Raw data:
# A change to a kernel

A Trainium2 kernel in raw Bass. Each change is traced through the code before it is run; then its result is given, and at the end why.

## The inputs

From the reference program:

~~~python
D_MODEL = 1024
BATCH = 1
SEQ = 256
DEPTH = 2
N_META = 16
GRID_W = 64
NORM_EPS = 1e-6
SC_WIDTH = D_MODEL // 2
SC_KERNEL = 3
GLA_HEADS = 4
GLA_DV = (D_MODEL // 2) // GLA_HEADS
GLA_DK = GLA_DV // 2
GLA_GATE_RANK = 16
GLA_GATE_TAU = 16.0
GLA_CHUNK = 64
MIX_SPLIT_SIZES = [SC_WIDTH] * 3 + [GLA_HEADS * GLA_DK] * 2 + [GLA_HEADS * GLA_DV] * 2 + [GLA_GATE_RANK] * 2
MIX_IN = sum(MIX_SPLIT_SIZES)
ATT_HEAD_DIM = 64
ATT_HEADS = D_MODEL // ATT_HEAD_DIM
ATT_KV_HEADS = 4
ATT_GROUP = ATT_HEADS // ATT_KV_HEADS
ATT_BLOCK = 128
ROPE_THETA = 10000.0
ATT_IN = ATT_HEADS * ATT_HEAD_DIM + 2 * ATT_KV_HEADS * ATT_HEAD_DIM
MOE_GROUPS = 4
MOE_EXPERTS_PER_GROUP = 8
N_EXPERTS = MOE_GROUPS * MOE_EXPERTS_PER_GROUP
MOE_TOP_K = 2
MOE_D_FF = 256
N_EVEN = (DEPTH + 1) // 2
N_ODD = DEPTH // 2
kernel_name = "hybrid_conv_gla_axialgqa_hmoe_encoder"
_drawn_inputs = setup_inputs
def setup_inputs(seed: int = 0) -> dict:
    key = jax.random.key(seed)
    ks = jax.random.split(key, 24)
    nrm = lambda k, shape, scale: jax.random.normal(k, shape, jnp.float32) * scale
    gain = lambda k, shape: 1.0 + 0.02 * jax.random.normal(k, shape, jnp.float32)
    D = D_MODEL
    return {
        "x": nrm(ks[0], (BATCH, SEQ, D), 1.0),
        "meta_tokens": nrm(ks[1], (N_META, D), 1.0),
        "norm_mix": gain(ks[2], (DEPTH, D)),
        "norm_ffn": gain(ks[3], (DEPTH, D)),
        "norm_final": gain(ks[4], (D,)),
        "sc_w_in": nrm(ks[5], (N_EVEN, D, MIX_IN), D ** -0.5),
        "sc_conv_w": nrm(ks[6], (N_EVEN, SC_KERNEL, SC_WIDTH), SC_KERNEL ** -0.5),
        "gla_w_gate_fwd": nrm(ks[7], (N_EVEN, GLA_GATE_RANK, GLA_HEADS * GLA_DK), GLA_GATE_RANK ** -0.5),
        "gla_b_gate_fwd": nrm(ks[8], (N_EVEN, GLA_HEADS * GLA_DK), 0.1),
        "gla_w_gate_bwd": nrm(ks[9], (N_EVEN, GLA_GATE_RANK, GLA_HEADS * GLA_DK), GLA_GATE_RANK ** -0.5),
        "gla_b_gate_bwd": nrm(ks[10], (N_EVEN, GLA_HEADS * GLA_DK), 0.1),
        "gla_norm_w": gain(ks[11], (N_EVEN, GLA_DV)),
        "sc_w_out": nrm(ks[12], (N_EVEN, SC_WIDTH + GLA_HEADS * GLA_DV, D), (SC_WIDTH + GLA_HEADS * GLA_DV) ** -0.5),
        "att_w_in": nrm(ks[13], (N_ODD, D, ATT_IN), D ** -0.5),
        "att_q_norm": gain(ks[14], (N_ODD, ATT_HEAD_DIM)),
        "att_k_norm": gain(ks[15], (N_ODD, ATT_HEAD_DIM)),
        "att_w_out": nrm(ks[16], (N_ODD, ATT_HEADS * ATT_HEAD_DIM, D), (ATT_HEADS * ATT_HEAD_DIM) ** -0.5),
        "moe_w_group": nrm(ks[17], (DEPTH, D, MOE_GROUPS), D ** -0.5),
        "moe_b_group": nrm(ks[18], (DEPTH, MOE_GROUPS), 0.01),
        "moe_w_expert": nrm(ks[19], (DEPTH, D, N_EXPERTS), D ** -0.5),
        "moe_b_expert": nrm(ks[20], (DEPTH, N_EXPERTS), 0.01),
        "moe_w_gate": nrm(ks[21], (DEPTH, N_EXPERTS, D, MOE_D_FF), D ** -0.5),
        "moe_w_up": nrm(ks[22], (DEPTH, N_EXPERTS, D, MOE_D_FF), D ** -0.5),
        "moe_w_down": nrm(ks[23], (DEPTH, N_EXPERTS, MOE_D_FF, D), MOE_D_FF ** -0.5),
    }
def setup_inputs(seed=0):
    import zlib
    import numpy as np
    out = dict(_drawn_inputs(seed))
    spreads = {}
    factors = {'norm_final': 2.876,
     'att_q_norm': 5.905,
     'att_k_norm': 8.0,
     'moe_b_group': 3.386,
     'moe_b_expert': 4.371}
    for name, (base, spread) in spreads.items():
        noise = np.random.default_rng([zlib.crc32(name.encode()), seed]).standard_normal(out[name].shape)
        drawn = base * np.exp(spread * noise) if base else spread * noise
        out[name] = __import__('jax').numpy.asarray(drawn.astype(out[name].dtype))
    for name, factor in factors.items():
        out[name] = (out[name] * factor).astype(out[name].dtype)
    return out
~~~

What the task requires: Your answer must be an exact transcription of every record above.

Answer area:
# A change to a kernel

A Trainium2 kernel in raw Bass. Each change is traced through the code before it is run; then its result is given, and at the end why.

## The inputs

From the reference program:

~~~python
D_MODEL = 1024
BATCH = 1
SEQ = 256
DEPTH = 2
N_META = 16
GRID_W = 64
NORM_EPS = 1e-6
SC_WIDTH = D_MODEL // 2
SC_KERNEL = 3
GLA_HEADS = 4
GLA_DV = (D_MODEL // 2) // GLA_HEADS
GLA_DK = GLA_DV // 2
GLA_GATE_RANK = 16
GLA_GATE_TAU = 16.0
GLA_CHUNK = 64
MIX_SPLIT_SIZES = [SC_WIDTH] * 3 + [GLA_HEADS * GLA_DK] * 2 + [GLA_HEADS * GLA_DV] * 2 + [GLA_GATE_RANK] * 2
MIX_IN = sum(MIX_SPLIT_SIZES)
ATT_HEAD_DIM = 64
ATT_HEADS = D_MODEL // ATT_HEAD_DIM
ATT_KV_HEADS = 4
ATT_GROUP = ATT_HEADS // ATT_KV_HEADS
ATT_BLOCK = 128
ROPE_THETA = 10000.0
ATT_IN = ATT_HEADS * ATT_HEAD_DIM + 2 * ATT_KV_HEADS * ATT_HEAD_DIM
MOE_GROUPS = 4
MOE_EXPERTS_PER_GROUP = 8
N_EXPERTS = MOE_GROUPS * MOE_EXPERTS_PER_GROUP
MOE_TOP_K = 2
MOE_D_FF = 256
N_EVEN = (DEPTH + 1) // 2
N_ODD = DEPTH // 2
kernel_name = "hybrid_conv_gla_axialgqa_hmoe_encoder"
_drawn_inputs = setup_inputs
def setup_inputs(seed: int = 0) -> dict:
    key = jax.random.key(seed)
    ks = jax.random.split(key, 24)
    nrm = lambda k, shape, scale: jax.random.normal(k, shape, jnp.float32) * scale
    gain = lambda k, shape: 1.0 + 0.02 * jax.random.normal(k, shape, jnp.float32)
    D = D_MODEL
    return {
        "x": nrm(ks[0], (BATCH, SEQ, D), 1.0),
        "meta_tokens": nrm(ks[1], (N_META, D), 1.0),
        "norm_mix": gain(ks[2], (DEPTH, D)),
        "norm_ffn": gain(ks[3], (DEPTH, D)),
        "norm_final": gain(ks[4], (D,)),
        "sc_w_in": nrm(ks[5], (N_EVEN, D, MIX_IN), D ** -0.5),
        "sc_conv_w": nrm(ks[6], (N_EVEN, SC_KERNEL, SC_WIDTH), SC_KERNEL ** -0.5),
        "gla_w_gate_fwd": nrm(ks[7], (N_EVEN, GLA_GATE_RANK, GLA_HEADS * GLA_DK), GLA_GATE_RANK ** -0.5),
        "gla_b_gate_fwd": nrm(ks[8], (N_EVEN, GLA_HEADS * GLA_DK), 0.1),
        "gla_w_gate_bwd": nrm(ks[9], (N_EVEN, GLA_GATE_RANK, GLA_HEADS * GLA_DK), GLA_GATE_RANK ** -0.5),
        "gla_b_gate_bwd": nrm(ks[10], (N_EVEN, GLA_HEADS * GLA_DK), 0.1),
        "gla_norm_w": gain(ks[11], (N_EVEN, GLA_DV)),
        "sc_w_out": nrm(ks[12], (N_EVEN, SC_WIDTH + GLA_HEADS * GLA_DV, D), (SC_WIDTH + GLA_HEADS * GLA_DV) ** -0.5),
        "att_w_in": nrm(ks[13], (N_ODD, D, ATT_IN), D ** -0.5),
        "att_q_norm": gain(ks[14], (N_ODD, ATT_HEAD_DIM)),
        "att_k_norm": gain(ks[15], (N_ODD, ATT_HEAD_DIM)),
        "att_w_out": nrm(ks[16], (N_ODD, ATT_HEADS * ATT_HEAD_DIM, D), (ATT_HEADS * ATT_HEAD_DIM) ** -0.5),
        "moe_w_group": nrm(ks[17], (DEPTH, D, MOE_GROUPS), D ** -0.5),
        "moe_b_group": nrm(ks[18], (DEPTH, MOE_GROUPS), 0.01),
        "moe_w_expert": nrm(ks[19], (DEPTH, D, N_EXPERTS), D ** -0.5),
        "moe_b_expert": nrm(ks[20], (DEPTH, N_EXPERTS), 0.01),
        "moe_w_gate": nrm(ks[21], (DEPTH, N_EXPERTS, D, MOE_D_FF), D ** -0.5),
        "moe_w_up": nrm(ks[22], (DEPTH, N_EXPERTS, D, MOE_D_FF), D ** -0.5),
        "moe_w_down": nrm(ks[23], (DEPTH, N_EXPERTS, MOE_D_FF, D), MOE_D_FF ** -0.5),
    }
def setup_inputs(seed=0):
    import zlib
    import numpy as np
    out = dict(_drawn_inputs(seed))
    spreads = {}
    factors = {'norm_final': 2.876,
     'att_q_norm': 5.905,
     'att_k_norm': 8.0,
     'moe_b_group': 3.386,
     'moe_b_expert': 4.371}
    for name, (base, spread) in spreads.items():
        noise = np.random.default_rng([zlib.crc32(name.encode()), seed]).standard_normal(out[name].shape)
        drawn = base * np.exp(spread * noise) if base else spread * noise
        out[name] = __import__('jax').numpy.asarray(drawn.astype(out[name].dtype))
    for name, factor in factors.items():
        out[name] = (out[name] * factor).astype(out[name].dtype)
    return out
~~~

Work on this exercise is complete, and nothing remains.